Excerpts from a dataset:
[Start of section]
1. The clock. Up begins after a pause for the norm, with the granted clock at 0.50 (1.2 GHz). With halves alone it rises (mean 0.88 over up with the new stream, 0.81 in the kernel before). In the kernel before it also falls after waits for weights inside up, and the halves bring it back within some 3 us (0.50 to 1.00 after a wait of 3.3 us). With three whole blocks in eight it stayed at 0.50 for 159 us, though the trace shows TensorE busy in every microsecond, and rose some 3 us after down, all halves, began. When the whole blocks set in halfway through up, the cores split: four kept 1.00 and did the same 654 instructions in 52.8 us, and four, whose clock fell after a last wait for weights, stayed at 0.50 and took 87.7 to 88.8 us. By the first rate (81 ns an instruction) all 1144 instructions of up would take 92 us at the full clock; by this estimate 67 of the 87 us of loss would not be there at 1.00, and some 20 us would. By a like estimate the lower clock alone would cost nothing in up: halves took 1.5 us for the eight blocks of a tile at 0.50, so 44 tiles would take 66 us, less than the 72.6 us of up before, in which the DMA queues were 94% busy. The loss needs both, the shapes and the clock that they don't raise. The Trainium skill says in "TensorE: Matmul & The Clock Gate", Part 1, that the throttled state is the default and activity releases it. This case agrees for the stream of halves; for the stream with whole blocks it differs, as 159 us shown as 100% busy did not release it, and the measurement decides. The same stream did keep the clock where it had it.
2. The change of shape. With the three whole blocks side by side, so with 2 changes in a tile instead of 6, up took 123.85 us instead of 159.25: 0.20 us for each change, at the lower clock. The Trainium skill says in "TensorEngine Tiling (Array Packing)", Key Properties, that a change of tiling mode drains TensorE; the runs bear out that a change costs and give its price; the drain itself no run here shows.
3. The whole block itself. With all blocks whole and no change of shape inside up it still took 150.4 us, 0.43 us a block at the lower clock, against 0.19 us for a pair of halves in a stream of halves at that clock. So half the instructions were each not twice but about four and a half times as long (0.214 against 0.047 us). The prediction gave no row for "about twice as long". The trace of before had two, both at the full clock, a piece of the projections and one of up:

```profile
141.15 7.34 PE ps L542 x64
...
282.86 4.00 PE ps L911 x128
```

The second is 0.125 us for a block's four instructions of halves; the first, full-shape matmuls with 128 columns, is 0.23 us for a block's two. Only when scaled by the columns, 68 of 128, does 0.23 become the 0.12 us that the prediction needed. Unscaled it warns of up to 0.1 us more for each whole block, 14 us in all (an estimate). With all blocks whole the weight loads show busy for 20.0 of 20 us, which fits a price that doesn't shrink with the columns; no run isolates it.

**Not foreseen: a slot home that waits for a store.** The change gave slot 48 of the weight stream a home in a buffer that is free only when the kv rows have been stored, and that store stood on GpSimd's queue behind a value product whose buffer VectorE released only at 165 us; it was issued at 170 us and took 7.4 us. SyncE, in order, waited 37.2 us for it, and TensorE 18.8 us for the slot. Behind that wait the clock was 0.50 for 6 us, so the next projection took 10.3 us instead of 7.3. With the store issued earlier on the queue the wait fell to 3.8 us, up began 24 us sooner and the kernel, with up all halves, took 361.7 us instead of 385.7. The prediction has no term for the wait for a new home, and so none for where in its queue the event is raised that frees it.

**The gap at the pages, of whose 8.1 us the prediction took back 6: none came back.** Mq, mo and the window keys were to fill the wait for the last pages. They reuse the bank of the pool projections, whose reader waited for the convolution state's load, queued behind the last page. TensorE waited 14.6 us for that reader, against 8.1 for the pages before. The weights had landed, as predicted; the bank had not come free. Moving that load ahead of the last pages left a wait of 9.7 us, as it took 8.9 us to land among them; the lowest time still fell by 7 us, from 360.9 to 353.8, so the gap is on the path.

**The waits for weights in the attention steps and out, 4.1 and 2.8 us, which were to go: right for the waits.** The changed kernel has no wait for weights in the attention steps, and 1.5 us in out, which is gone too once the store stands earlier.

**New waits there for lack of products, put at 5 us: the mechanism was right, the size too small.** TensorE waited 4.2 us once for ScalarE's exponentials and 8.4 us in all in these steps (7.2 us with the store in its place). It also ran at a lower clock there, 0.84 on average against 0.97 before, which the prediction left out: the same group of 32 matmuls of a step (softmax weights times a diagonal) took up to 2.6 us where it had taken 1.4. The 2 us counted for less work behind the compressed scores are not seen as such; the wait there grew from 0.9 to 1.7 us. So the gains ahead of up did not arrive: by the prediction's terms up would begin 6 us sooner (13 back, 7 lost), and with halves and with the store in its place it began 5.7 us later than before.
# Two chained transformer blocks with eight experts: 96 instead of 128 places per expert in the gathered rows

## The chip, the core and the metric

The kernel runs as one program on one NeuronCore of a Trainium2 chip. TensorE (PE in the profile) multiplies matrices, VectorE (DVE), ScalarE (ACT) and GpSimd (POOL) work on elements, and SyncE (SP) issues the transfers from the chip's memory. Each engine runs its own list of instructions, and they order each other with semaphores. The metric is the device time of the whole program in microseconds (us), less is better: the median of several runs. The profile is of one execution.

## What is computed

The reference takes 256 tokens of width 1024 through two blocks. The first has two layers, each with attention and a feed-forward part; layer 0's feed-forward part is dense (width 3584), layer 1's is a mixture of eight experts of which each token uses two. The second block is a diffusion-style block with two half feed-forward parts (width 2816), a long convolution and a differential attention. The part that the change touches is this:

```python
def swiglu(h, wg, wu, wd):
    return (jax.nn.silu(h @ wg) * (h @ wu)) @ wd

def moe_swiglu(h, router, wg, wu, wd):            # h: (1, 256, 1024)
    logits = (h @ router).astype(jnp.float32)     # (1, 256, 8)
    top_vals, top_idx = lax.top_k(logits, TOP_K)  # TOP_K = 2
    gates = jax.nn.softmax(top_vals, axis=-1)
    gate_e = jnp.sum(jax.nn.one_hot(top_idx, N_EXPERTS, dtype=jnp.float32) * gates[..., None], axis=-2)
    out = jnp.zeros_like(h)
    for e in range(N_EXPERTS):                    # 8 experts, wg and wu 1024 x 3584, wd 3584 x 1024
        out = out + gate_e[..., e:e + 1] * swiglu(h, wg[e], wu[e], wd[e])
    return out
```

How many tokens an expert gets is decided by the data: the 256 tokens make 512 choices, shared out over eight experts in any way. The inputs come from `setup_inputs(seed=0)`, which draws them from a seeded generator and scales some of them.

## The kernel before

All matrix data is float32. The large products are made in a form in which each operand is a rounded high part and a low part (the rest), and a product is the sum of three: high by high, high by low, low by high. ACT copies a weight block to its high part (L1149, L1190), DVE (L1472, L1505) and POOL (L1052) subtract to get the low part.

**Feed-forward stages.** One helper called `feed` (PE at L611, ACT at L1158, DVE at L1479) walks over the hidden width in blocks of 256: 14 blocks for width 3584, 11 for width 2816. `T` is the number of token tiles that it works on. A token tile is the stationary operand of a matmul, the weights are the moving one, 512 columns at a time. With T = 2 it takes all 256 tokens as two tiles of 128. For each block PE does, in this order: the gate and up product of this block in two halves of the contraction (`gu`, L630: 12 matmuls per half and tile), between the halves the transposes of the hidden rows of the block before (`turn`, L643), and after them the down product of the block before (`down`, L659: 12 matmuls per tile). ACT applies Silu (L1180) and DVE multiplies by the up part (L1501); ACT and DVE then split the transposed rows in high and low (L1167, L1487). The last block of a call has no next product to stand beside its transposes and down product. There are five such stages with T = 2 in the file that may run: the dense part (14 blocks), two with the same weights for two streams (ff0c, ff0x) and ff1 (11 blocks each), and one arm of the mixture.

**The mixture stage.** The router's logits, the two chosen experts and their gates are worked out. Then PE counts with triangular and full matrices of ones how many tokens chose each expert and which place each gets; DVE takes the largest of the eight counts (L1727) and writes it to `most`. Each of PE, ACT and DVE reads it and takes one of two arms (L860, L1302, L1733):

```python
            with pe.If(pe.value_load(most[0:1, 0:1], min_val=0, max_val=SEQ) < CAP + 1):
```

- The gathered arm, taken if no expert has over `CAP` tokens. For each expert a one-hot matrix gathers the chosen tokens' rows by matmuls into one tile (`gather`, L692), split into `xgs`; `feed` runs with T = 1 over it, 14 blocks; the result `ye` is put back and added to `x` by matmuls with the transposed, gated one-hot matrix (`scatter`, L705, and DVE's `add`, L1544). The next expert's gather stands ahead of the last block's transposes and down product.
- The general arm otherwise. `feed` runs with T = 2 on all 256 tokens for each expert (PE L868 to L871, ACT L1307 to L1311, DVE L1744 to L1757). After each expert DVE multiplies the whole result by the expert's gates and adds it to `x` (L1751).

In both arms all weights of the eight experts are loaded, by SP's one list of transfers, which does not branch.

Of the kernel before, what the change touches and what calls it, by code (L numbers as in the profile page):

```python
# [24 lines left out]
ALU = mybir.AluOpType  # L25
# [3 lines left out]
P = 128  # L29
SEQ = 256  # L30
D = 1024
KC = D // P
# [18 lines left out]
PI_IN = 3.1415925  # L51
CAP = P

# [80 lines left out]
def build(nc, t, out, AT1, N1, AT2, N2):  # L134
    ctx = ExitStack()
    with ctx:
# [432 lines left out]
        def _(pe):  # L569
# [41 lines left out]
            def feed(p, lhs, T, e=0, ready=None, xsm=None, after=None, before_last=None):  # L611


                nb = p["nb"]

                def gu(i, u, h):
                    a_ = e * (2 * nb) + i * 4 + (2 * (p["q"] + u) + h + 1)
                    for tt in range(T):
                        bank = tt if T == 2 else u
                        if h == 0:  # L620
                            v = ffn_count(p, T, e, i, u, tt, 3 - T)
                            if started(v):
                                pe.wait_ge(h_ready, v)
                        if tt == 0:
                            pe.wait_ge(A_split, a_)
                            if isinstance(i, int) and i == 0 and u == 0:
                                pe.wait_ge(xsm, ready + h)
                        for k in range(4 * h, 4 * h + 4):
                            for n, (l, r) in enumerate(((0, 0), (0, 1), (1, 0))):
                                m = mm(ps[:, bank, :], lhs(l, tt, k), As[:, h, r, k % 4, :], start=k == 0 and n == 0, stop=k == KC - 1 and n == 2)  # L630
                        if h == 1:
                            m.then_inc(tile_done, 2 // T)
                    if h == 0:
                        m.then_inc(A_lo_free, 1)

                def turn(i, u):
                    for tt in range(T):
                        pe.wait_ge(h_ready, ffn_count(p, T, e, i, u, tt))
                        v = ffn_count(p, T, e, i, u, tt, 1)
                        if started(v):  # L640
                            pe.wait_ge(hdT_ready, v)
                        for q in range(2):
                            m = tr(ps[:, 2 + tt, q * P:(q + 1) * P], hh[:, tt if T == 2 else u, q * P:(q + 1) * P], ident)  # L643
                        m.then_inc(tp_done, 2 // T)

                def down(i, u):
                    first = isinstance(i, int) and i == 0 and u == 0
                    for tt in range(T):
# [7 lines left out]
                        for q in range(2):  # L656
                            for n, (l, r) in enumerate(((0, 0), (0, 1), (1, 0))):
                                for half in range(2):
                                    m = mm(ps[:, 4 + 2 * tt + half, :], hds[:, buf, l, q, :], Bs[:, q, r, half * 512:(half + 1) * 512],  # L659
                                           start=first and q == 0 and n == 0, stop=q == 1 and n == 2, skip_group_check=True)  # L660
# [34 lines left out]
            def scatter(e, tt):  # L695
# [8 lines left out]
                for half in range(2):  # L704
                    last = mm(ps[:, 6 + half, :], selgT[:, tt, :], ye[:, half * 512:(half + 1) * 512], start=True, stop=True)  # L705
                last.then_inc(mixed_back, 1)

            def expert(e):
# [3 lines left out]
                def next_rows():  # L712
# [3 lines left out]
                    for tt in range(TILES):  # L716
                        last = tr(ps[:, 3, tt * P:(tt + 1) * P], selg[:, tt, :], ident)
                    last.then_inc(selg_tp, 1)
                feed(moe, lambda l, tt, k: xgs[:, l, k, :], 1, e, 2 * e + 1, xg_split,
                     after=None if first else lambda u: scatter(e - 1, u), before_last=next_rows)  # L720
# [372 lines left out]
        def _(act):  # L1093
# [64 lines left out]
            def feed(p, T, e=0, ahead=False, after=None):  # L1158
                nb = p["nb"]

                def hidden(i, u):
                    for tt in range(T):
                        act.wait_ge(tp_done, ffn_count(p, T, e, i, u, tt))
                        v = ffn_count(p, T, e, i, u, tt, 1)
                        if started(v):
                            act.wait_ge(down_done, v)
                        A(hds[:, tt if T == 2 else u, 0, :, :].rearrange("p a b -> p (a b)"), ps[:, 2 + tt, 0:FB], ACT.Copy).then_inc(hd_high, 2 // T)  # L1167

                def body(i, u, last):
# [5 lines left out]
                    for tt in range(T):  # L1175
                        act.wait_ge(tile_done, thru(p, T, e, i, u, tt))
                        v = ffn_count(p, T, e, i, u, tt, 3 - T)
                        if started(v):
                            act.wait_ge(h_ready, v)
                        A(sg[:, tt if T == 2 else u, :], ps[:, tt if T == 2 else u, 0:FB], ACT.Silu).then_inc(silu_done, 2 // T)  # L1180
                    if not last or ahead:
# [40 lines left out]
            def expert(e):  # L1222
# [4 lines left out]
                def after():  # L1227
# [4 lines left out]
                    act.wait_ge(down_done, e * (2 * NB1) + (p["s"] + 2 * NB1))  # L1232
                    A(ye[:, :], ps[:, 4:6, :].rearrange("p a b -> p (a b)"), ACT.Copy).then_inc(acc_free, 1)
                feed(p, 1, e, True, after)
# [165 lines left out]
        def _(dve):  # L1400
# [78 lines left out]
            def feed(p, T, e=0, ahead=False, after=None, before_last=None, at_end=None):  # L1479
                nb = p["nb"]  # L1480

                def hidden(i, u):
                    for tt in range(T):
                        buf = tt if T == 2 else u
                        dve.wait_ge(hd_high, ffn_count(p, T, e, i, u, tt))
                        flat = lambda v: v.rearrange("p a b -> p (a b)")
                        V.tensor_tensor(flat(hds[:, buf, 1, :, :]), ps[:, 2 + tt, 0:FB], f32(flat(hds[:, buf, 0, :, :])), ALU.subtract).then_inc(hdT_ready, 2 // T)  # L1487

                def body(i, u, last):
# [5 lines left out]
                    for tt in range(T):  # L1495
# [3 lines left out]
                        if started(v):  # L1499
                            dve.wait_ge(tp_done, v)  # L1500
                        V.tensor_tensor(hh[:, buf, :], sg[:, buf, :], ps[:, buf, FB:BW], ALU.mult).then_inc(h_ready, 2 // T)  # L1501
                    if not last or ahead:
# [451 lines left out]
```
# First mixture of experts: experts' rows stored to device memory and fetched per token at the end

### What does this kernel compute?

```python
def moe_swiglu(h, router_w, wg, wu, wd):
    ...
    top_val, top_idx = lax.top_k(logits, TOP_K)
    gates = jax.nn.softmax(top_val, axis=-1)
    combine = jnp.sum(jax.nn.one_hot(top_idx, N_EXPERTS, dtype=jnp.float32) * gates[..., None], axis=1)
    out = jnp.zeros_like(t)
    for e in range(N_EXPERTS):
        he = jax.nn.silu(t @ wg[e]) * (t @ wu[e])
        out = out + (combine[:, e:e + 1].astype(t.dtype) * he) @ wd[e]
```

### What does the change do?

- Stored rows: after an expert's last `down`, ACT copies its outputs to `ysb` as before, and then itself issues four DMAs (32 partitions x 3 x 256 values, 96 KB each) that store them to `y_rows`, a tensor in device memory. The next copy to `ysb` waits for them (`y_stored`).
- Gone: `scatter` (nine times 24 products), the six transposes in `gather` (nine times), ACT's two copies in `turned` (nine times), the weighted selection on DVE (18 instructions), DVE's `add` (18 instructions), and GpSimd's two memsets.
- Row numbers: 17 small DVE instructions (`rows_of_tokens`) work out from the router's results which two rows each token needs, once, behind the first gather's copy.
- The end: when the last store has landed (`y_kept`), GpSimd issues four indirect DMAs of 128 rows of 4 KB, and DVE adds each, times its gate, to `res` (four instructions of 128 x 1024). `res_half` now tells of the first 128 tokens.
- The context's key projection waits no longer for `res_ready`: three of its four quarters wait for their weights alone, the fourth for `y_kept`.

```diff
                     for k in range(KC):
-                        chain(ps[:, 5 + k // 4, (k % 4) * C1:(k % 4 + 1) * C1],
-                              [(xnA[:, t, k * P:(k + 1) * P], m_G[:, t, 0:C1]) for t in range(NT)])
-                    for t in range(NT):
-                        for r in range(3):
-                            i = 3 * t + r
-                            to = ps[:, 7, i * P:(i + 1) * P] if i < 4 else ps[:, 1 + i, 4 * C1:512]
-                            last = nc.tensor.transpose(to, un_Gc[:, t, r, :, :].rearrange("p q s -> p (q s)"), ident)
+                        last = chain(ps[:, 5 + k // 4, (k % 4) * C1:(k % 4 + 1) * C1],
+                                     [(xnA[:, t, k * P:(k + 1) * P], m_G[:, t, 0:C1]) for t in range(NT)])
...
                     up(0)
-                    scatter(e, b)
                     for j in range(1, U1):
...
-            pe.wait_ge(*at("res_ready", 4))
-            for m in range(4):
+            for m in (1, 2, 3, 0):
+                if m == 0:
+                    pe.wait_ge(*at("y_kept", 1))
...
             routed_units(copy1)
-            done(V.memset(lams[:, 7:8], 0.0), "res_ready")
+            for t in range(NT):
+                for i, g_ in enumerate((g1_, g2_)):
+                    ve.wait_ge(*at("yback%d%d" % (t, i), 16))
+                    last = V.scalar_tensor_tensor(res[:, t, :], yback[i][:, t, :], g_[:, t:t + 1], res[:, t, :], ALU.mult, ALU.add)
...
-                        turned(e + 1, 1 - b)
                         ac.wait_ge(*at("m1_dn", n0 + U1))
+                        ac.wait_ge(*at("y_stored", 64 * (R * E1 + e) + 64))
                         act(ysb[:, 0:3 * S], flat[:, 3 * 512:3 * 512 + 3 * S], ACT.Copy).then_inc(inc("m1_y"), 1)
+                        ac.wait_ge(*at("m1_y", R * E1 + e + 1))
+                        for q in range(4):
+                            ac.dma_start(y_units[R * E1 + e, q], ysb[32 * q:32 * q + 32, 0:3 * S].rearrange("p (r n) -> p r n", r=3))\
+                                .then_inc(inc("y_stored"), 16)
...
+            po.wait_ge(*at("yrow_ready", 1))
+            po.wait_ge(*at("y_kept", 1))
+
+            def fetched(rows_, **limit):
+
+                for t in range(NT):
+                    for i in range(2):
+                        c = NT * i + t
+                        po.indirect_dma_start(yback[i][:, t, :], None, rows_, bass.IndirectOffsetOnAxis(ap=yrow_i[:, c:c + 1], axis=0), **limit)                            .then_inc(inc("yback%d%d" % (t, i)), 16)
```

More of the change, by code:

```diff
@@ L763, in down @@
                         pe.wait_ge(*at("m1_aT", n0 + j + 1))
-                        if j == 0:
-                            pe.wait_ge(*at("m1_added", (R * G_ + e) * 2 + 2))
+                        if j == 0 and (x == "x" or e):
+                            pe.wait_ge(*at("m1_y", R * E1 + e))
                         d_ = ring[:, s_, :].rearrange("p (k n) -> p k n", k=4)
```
[End of section]
• [WHAT NEEDS TO BE DONE] How many lines in the records hold the string "their"? The number alone is the answer.

• [ANSWER TO THE PROBLEM] 2